Dataset excerpts »
-=-=-=-=-

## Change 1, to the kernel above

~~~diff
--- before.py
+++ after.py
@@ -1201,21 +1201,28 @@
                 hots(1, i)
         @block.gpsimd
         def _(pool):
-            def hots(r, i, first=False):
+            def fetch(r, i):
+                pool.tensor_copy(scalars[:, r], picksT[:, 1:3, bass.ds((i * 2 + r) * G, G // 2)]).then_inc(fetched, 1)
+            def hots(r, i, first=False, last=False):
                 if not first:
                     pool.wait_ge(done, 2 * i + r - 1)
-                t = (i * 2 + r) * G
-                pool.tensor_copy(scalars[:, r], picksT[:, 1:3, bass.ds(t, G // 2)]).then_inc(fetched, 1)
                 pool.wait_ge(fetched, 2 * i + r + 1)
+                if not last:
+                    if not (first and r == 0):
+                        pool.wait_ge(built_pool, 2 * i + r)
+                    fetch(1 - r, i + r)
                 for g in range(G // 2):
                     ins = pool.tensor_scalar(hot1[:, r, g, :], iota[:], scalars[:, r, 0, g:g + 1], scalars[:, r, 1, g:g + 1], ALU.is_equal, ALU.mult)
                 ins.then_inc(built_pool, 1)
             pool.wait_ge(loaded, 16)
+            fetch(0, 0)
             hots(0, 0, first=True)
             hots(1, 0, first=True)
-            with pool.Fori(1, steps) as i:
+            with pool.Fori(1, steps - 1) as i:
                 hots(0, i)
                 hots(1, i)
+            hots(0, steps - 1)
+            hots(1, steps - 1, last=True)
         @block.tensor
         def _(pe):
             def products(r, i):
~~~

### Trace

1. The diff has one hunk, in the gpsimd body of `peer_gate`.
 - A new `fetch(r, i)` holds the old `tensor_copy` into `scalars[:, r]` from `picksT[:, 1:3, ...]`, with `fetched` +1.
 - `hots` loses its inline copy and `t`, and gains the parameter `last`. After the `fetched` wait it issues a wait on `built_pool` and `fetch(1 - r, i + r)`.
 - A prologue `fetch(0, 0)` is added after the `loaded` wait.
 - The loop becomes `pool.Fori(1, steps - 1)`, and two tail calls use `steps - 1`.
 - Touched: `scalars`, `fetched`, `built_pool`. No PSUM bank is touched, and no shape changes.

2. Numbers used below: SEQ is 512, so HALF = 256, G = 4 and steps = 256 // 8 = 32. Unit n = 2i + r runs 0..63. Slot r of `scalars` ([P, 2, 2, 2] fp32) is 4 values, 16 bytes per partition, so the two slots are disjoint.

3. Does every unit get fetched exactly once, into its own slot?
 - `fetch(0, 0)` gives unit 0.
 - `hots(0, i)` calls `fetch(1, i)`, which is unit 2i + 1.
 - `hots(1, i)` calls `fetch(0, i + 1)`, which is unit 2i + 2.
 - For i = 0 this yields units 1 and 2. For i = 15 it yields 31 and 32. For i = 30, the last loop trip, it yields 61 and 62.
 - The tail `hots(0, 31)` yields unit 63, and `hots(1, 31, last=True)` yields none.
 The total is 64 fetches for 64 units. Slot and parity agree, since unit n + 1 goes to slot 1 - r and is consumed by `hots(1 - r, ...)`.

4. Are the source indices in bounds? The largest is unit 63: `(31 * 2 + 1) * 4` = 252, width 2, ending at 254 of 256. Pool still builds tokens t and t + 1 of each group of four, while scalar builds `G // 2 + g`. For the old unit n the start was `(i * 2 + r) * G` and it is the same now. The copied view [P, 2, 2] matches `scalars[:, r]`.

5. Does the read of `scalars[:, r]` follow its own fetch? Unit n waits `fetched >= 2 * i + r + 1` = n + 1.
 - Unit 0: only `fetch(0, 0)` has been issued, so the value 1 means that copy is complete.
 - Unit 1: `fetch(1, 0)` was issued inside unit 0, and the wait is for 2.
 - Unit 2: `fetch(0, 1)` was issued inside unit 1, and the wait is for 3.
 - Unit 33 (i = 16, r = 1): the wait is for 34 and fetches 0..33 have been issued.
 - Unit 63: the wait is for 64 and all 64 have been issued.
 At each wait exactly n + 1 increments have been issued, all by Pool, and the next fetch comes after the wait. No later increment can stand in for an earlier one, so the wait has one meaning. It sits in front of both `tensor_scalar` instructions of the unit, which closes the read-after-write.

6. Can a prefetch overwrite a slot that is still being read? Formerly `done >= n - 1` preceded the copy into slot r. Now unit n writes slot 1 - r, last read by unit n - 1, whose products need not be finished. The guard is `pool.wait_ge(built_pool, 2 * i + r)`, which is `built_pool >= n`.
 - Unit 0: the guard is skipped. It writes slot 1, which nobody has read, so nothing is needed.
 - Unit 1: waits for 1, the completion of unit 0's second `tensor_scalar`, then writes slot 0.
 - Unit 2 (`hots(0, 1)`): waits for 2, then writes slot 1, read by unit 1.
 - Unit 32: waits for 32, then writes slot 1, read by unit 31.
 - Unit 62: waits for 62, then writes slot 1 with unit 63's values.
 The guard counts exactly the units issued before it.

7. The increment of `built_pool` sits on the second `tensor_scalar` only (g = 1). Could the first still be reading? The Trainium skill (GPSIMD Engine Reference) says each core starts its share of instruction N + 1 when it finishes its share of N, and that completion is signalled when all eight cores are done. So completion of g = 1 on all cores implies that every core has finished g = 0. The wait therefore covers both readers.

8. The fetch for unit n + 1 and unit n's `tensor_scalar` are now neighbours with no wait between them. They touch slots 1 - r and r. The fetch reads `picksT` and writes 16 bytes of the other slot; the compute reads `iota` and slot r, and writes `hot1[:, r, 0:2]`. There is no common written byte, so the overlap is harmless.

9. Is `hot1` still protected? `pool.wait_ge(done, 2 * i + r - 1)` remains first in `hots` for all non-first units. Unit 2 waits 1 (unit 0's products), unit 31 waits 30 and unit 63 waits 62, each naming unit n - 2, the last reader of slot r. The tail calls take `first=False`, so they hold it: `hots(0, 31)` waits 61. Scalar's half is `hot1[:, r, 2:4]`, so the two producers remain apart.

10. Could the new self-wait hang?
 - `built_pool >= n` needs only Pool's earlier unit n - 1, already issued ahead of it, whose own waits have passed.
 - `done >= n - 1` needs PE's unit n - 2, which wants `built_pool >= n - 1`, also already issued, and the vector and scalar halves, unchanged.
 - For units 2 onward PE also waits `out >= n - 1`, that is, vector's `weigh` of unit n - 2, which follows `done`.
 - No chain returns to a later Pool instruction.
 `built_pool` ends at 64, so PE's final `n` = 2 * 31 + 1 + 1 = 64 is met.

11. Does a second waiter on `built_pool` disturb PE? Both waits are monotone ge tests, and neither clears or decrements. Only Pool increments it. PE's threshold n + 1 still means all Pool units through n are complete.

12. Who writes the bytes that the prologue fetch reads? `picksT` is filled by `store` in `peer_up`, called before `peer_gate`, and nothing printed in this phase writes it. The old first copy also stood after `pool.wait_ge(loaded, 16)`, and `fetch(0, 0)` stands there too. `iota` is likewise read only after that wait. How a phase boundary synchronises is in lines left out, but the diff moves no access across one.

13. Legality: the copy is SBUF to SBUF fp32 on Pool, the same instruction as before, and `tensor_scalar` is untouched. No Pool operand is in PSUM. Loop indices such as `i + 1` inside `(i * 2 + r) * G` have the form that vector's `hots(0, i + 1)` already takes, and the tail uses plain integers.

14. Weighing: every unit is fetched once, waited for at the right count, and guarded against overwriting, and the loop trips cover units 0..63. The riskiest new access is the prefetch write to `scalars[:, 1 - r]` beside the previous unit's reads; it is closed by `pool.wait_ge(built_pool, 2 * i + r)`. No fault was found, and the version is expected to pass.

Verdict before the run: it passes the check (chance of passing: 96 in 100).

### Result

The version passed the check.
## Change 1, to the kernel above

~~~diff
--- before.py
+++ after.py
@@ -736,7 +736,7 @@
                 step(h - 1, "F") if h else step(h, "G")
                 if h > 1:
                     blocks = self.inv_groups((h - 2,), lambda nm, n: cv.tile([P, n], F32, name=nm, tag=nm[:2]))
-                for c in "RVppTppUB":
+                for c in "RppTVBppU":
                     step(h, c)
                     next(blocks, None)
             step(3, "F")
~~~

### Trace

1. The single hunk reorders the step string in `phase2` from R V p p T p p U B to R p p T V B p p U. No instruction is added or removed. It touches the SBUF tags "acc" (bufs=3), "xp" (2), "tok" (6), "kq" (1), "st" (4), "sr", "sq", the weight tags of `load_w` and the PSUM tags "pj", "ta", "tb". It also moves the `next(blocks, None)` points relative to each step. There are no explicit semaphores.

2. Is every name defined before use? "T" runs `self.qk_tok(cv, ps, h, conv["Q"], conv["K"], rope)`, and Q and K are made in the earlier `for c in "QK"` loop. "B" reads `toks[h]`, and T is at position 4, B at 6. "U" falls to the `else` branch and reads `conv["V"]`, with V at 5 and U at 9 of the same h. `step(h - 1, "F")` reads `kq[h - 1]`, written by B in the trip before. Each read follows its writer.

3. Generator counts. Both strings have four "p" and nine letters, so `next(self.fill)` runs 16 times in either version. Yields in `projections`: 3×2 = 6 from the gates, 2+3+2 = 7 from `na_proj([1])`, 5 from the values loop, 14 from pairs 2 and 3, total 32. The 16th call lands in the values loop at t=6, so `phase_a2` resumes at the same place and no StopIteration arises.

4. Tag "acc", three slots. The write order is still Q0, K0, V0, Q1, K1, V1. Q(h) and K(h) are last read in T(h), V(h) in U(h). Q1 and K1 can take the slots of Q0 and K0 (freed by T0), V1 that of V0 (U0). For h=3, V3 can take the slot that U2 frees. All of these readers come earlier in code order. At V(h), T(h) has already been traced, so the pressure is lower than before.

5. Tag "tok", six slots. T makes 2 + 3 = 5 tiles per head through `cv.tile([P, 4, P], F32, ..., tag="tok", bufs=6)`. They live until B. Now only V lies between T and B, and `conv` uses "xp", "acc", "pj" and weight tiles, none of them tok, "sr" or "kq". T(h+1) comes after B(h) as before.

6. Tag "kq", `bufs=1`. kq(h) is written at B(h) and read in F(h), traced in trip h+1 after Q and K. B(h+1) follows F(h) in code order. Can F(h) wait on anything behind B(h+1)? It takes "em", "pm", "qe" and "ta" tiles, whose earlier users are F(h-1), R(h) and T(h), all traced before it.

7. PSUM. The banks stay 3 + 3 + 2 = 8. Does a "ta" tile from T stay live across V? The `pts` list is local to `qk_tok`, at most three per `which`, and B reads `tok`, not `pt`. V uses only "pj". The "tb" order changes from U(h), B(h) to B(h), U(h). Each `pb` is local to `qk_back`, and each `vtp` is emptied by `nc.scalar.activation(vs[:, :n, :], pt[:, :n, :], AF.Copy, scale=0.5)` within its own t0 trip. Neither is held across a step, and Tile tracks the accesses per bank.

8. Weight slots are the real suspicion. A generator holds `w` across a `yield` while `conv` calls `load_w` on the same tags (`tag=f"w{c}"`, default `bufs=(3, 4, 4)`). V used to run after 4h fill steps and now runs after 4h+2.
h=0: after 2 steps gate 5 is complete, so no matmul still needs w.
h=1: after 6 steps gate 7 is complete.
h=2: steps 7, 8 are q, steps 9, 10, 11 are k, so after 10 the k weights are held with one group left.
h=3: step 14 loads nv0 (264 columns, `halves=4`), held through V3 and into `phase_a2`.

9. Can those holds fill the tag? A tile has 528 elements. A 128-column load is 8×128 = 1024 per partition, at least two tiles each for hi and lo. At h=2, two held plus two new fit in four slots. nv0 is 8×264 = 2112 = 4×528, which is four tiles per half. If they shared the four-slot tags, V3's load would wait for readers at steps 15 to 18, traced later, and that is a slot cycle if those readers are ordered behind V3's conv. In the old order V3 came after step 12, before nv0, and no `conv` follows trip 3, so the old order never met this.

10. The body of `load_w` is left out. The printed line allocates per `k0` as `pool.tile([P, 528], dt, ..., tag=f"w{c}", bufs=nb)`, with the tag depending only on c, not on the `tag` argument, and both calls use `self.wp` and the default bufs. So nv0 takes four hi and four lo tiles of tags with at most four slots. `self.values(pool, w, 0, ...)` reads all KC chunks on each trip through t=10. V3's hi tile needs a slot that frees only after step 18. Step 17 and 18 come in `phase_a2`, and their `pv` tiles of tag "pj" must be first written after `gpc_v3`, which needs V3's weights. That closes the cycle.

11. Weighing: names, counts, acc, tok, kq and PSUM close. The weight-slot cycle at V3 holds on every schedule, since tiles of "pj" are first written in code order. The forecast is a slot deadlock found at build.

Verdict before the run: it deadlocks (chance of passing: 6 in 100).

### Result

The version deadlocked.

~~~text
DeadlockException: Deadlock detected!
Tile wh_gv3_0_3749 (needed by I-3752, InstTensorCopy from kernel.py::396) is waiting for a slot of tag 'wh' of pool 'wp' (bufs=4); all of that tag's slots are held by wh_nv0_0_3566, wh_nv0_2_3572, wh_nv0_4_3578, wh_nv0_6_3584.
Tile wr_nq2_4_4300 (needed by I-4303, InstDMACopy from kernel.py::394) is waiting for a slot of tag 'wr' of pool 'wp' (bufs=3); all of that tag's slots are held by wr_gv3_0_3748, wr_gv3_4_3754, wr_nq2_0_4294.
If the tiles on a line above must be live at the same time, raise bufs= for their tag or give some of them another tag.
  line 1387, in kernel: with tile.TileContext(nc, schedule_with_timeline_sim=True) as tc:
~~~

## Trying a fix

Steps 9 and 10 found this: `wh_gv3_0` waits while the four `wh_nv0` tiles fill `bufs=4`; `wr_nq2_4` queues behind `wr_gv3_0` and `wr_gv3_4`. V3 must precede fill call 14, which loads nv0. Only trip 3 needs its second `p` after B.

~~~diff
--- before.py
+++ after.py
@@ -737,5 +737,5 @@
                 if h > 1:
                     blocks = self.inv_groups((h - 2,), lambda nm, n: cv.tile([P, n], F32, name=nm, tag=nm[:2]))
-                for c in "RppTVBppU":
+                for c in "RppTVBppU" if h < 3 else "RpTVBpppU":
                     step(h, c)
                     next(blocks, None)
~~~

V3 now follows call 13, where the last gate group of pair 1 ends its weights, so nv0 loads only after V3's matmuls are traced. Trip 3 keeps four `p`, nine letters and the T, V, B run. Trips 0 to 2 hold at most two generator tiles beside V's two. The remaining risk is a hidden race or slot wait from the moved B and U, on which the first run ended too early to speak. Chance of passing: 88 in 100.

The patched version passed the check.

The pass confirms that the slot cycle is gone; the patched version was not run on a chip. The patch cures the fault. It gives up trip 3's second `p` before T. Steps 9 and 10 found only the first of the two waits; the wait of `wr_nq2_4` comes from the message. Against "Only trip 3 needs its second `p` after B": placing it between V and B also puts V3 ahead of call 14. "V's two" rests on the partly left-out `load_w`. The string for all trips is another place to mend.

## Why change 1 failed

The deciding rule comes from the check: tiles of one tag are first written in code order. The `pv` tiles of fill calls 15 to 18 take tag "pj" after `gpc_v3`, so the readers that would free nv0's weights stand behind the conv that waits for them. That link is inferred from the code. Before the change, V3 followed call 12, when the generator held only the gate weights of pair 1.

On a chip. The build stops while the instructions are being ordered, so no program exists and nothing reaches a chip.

-=-=-=-=-

Among the entries above, copy exactly only the lines starting with the one containing "with pool.Fori(1, steps)" and going through the one containing "5. Does the", both ends included.

FINISHED TASK »
-            with pool.Fori(1, steps) as i:
+            with pool.Fori(1, steps - 1) as i:
                 hots(0, i)
                 hots(1, i)
+            hots(0, steps - 1)
+            hots(1, steps - 1, last=True)
         @block.tensor
         def _(pe):
             def products(r, i):
~~~

### Trace

1. The diff has one hunk, in the gpsimd body of `peer_gate`.
 - A new `fetch(r, i)` holds the old `tensor_copy` into `scalars[:, r]` from `picksT[:, 1:3, ...]`, with `fetched` +1.
 - `hots` loses its inline copy and `t`, and gains the parameter `last`. After the `fetched` wait it issues a wait on `built_pool` and `fetch(1 - r, i + r)`.
 - A prologue `fetch(0, 0)` is added after the `loaded` wait.
 - The loop becomes `pool.Fori(1, steps - 1)`, and two tail calls use `steps - 1`.
 - Touched: `scalars`, `fetched`, `built_pool`. No PSUM bank is touched, and no shape changes.

2. Numbers used below: SEQ is 512, so HALF = 256, G = 4 and steps = 256 // 8 = 32. Unit n = 2i + r runs 0..63. Slot r of `scalars` ([P, 2, 2, 2] fp32) is 4 values, 16 bytes per partition, so the two slots are disjoint.

3. Does every unit get fetched exactly once, into its own slot?
 - `fetch(0, 0)` gives unit 0.
 - `hots(0, i)` calls `fetch(1, i)`, which is unit 2i + 1.
 - `hots(1, i)` calls `fetch(0, i + 1)`, which is unit 2i + 2.
 - For i = 0 this yields units 1 and 2. For i = 15 it yields 31 and 32. For i = 30, the last loop trip, it yields 61 and 62.
 - The tail `hots(0, 31)` yields unit 63, and `hots(1, 31, last=True)` yields none.
 The total is 64 fetches for 64 units. Slot and parity agree, since unit n + 1 goes to slot 1 - r and is consumed by `hots(1 - r, ...)`.

4. Are the source indices in bounds? The largest is unit 63: `(31 * 2 + 1) * 4` = 252, width 2, ending at 254 of 256. Pool still builds tokens t and t + 1 of each group of four, while scalar builds `G // 2 + g`. For the old unit n the start was `(i * 2 + r) * G` and it is the same now. The copied view [P, 2, 2] matches `scalars[:, r]`.

5. Does the read of `scalars[:, r]` follow its own fetch? Unit n waits `fetched >= 2 * i + r + 1` = n + 1.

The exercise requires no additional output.